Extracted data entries
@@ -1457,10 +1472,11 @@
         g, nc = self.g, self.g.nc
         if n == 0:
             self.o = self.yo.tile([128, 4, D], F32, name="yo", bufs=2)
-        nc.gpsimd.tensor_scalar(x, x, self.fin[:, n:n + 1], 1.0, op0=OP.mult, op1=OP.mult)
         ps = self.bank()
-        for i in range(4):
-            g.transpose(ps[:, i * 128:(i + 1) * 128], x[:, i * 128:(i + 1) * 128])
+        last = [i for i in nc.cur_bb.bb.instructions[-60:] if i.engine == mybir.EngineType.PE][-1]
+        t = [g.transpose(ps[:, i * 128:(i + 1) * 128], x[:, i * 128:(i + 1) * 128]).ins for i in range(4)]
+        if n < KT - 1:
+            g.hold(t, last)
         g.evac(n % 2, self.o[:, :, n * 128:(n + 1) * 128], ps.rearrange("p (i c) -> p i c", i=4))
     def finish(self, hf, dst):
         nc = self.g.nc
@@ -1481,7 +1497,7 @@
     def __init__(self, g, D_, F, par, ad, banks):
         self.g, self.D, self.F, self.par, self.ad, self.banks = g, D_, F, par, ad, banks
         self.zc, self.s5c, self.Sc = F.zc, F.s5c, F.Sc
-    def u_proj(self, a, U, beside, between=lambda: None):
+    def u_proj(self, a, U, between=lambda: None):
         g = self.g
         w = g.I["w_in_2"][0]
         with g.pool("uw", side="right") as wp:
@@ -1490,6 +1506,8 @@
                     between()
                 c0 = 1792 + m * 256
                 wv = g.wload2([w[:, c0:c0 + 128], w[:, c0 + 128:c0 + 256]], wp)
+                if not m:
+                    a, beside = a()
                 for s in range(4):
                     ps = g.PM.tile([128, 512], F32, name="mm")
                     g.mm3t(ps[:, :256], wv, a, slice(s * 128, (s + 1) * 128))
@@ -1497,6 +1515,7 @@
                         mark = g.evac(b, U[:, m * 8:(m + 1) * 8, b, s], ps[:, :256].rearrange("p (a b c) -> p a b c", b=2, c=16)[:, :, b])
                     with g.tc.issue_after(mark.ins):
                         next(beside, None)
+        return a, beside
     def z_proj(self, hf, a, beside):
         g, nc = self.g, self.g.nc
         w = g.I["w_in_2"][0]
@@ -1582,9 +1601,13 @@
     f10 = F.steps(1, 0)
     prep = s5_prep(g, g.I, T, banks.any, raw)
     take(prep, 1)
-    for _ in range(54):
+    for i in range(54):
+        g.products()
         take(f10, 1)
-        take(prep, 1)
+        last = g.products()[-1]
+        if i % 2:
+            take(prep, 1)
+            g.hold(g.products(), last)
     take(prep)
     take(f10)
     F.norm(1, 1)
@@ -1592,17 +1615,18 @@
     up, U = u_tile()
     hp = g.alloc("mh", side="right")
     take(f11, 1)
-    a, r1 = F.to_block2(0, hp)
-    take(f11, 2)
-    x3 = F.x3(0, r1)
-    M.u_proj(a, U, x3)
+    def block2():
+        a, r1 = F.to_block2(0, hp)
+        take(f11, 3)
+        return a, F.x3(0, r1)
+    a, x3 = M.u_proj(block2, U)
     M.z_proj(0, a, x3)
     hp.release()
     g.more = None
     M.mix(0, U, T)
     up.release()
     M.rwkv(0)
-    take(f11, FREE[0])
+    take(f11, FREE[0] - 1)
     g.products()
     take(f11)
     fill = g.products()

* _TO DO_
Without any alteration, repeat each entry shown above.

* _TASK ANSWER_
@@ -1457,10 +1472,11 @@
         g, nc = self.g, self.g.nc
         if n == 0:
             self.o = self.yo.tile([128, 4, D], F32, name="yo", bufs=2)
-        nc.gpsimd.tensor_scalar(x, x, self.fin[:, n:n + 1], 1.0, op0=OP.mult, op1=OP.mult)
         ps = self.bank()
-        for i in range(4):
-            g.transpose(ps[:, i * 128:(i + 1) * 128], x[:, i * 128:(i + 1) * 128])
+        last = [i for i in nc.cur_bb.bb.instructions[-60:] if i.engine == mybir.EngineType.PE][-1]
+        t = [g.transpose(ps[:, i * 128:(i + 1) * 128], x[:, i * 128:(i + 1) * 128]).ins for i in range(4)]
+        if n < KT - 1:
+            g.hold(t, last)
         g.evac(n % 2, self.o[:, :, n * 128:(n + 1) * 128], ps.rearrange("p (i c) -> p i c", i=4))
     def finish(self, hf, dst):
         nc = self.g.nc
@@ -1481,7 +1497,7 @@
     def __init__(self, g, D_, F, par, ad, banks):
         self.g, self.D, self.F, self.par, self.ad, self.banks = g, D_, F, par, ad, banks
         self.zc, self.s5c, self.Sc = F.zc, F.s5c, F.Sc
-    def u_proj(self, a, U, beside, between=lambda: None):
+    def u_proj(self, a, U, between=lambda: None):
         g = self.g
         w = g.I["w_in_2"][0]
         with g.pool("uw", side="right") as wp:
@@ -1490,6 +1506,8 @@
                     between()
                 c0 = 1792 + m * 256
                 wv = g.wload2([w[:, c0:c0 + 128], w[:, c0 + 128:c0 + 256]], wp)
+                if not m:
+                    a, beside = a()
                 for s in range(4):
                     ps = g.PM.tile([128, 512], F32, name="mm")
                     g.mm3t(ps[:, :256], wv, a, slice(s * 128, (s + 1) * 128))
@@ -1497,6 +1515,7 @@
                         mark = g.evac(b, U[:, m * 8:(m + 1) * 8, b, s], ps[:, :256].rearrange("p (a b c) -> p a b c", b=2, c=16)[:, :, b])
                     with g.tc.issue_after(mark.ins):
                         next(beside, None)
+        return a, beside
     def z_proj(self, hf, a, beside):
         g, nc = self.g, self.g.nc
         w = g.I["w_in_2"][0]
@@ -1582,9 +1601,13 @@
     f10 = F.steps(1, 0)
     prep = s5_prep(g, g.I, T, banks.any, raw)
     take(prep, 1)
-    for _ in range(54):
+    for i in range(54):
+        g.products()
         take(f10, 1)
-        take(prep, 1)
+        last = g.products()[-1]
+        if i % 2:
+            take(prep, 1)
+            g.hold(g.products(), last)
     take(prep)
     take(f10)
     F.norm(1, 1)
@@ -1592,17 +1615,18 @@
     up, U = u_tile()
     hp = g.alloc("mh", side="right")
     take(f11, 1)
-    a, r1 = F.to_block2(0, hp)
-    take(f11, 2)
-    x3 = F.x3(0, r1)
-    M.u_proj(a, U, x3)
+    def block2():
+        a, r1 = F.to_block2(0, hp)
+        take(f11, 3)
+        return a, F.x3(0, r1)
+    a, x3 = M.u_proj(block2, U)
     M.z_proj(0, a, x3)
     hp.release()
     g.more = None
     M.mix(0, U, T)
     up.release()
     M.rwkv(0)
-    take(f11, FREE[0])
+    take(f11, FREE[0] - 1)
     g.products()
     take(f11)
     fill = g.products()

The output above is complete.